▸ Exercise instructions
Only the lines of the data below from the one with "- ACT gains" through the one with "2. Space. Before, 3+4" are wanted. Repeat them exactly.

[Opening Recorded information section]

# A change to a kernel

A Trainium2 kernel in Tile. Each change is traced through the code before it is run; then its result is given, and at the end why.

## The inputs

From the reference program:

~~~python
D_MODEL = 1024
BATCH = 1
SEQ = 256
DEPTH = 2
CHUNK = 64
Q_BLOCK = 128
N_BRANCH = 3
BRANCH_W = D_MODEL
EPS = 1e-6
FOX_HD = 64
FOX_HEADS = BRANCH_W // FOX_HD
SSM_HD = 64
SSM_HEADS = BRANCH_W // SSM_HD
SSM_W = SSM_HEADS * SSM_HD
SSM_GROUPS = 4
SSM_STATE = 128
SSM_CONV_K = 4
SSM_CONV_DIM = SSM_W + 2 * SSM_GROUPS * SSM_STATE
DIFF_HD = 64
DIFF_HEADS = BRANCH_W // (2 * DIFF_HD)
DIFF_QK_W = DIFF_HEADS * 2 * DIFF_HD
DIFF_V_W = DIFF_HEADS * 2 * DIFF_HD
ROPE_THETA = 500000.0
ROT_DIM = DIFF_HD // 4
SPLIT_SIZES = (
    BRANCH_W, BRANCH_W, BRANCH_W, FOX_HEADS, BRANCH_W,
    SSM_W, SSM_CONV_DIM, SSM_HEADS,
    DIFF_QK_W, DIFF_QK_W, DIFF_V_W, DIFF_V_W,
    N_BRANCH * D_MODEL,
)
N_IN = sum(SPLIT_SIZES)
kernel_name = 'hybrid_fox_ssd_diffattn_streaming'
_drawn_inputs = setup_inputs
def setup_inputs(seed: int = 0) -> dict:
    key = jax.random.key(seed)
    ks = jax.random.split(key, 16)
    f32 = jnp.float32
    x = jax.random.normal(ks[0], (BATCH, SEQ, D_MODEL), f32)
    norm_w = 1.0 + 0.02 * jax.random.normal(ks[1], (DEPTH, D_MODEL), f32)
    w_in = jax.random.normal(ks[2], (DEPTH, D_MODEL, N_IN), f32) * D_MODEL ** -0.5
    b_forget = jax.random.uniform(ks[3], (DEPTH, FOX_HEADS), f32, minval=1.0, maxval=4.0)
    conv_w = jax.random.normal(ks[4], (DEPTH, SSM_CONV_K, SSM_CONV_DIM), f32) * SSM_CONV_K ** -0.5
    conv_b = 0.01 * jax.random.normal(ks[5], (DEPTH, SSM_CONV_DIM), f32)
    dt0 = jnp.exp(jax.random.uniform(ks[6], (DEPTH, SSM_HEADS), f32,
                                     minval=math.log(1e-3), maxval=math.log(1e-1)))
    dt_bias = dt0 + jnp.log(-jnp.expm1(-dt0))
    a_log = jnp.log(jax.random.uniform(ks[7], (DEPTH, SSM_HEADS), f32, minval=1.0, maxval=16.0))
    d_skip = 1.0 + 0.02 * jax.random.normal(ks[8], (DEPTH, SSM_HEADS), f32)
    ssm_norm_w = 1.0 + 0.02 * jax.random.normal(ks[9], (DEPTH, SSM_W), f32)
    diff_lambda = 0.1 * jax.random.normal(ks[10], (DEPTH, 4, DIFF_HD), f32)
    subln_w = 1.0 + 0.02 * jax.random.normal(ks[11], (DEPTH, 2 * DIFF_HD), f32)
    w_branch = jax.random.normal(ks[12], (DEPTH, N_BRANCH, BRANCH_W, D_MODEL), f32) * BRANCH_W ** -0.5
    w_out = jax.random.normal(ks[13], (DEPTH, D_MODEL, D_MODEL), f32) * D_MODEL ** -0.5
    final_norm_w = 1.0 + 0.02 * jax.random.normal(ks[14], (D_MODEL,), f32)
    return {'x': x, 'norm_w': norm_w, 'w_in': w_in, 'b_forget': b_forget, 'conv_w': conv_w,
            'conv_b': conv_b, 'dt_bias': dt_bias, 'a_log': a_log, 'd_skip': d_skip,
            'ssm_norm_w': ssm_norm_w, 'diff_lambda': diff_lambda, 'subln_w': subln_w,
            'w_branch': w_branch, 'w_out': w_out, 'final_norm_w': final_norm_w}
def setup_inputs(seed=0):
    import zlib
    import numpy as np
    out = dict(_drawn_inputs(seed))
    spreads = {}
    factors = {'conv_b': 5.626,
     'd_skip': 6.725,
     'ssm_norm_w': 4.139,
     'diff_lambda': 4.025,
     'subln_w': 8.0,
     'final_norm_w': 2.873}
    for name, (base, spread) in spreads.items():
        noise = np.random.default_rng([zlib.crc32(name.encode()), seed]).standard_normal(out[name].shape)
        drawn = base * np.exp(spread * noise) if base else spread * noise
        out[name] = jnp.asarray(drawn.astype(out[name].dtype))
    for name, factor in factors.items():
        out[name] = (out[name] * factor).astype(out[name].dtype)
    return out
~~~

[Closing Recorded information section]
[Opening Recorded information section]

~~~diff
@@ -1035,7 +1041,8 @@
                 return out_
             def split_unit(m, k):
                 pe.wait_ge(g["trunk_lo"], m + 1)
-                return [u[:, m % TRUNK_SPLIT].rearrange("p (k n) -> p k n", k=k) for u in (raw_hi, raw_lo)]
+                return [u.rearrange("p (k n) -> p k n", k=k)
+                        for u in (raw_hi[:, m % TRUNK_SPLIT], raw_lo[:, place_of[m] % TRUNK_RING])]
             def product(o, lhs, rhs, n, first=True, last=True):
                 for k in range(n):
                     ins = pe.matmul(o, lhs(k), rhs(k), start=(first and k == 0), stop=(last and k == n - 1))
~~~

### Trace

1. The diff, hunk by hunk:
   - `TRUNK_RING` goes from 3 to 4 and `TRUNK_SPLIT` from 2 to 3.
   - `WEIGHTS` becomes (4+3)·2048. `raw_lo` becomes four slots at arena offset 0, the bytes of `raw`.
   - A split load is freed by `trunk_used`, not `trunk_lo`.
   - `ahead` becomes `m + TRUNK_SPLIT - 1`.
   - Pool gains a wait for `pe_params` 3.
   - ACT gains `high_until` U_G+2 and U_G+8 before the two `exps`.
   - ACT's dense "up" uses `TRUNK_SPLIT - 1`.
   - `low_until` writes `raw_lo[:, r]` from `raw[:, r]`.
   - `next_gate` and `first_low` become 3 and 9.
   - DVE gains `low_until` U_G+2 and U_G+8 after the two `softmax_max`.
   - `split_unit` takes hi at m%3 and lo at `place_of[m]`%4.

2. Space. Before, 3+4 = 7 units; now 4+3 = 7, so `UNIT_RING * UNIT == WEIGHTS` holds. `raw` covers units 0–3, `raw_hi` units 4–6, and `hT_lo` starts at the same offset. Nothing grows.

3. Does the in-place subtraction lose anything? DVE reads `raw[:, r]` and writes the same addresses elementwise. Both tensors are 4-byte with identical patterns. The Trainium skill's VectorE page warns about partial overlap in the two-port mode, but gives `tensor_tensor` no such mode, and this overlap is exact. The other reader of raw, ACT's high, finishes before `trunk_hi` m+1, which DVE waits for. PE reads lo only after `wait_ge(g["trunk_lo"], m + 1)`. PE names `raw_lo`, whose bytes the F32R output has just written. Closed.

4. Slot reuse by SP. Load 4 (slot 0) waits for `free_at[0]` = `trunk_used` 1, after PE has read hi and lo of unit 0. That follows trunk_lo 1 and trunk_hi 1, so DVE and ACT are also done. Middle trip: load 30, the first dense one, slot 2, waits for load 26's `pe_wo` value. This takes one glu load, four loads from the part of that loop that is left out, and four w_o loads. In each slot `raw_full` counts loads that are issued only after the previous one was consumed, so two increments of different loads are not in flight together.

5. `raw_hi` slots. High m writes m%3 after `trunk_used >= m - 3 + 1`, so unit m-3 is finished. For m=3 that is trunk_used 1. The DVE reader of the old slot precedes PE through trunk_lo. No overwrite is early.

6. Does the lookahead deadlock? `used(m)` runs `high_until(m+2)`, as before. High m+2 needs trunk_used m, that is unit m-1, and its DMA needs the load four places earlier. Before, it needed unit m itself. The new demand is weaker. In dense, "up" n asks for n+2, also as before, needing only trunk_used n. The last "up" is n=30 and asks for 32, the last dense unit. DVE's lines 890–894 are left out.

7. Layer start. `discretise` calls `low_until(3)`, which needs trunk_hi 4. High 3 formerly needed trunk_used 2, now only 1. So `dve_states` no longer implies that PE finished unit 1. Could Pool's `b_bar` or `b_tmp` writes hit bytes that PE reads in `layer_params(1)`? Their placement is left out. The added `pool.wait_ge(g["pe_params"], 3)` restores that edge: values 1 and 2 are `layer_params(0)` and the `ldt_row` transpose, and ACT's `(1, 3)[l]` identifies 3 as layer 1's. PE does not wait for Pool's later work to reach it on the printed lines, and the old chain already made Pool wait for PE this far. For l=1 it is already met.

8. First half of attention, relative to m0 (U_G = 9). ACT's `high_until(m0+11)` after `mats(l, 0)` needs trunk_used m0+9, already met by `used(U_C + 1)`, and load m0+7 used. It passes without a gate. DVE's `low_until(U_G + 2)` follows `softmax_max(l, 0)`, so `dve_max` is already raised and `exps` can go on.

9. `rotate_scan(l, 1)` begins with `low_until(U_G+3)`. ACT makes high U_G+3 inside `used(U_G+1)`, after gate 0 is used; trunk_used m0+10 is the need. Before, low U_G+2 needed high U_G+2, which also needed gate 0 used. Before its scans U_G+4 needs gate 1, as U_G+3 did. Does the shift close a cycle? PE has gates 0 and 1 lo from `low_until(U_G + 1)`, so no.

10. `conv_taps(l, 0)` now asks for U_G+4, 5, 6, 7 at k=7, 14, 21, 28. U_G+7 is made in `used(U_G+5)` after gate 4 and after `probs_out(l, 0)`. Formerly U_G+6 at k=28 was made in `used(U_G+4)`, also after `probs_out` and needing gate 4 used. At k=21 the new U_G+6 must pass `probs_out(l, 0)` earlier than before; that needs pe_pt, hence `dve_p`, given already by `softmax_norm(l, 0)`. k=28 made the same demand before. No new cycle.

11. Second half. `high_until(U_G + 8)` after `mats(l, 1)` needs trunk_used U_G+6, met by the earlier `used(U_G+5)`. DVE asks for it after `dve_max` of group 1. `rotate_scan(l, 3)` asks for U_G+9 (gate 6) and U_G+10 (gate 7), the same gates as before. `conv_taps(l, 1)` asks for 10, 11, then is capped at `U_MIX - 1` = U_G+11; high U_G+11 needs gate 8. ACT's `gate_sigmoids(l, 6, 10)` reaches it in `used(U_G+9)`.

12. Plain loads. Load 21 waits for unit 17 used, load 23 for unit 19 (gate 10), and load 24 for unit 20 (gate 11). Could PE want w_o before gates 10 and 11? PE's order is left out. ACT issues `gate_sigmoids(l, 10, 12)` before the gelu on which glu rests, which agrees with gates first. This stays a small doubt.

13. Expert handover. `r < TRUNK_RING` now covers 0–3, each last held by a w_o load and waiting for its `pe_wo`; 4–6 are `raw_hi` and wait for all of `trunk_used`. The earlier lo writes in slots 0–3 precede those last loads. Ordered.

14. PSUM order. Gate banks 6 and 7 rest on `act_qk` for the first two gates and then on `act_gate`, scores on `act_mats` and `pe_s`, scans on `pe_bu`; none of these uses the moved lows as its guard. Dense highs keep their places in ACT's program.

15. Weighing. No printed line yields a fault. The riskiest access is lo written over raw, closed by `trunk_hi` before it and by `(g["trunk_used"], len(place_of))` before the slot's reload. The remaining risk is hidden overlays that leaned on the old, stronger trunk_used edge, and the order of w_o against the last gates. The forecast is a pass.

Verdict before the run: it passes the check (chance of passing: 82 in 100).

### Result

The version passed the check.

[Closing Recorded information section]

▸ Answer box
   - ACT gains `high_until` U_G+2 and U_G+8 before the two `exps`.
   - ACT's dense "up" uses `TRUNK_SPLIT - 1`.
   - `low_until` writes `raw_lo[:, r]` from `raw[:, r]`.
   - `next_gate` and `first_low` become 3 and 9.
   - DVE gains `low_until` U_G+2 and U_G+8 after the two `softmax_max`.
   - `split_unit` takes hi at m%3 and lo at `place_of[m]`%4.

2. Space. Before, 3+4 = 7 units; now 4+3 = 7, so `UNIT_RING * UNIT == WEIGHTS` holds. `raw` covers units 0–3, `raw_hi` units 4–6, and `hT_lo` starts at the same offset. Nothing grows.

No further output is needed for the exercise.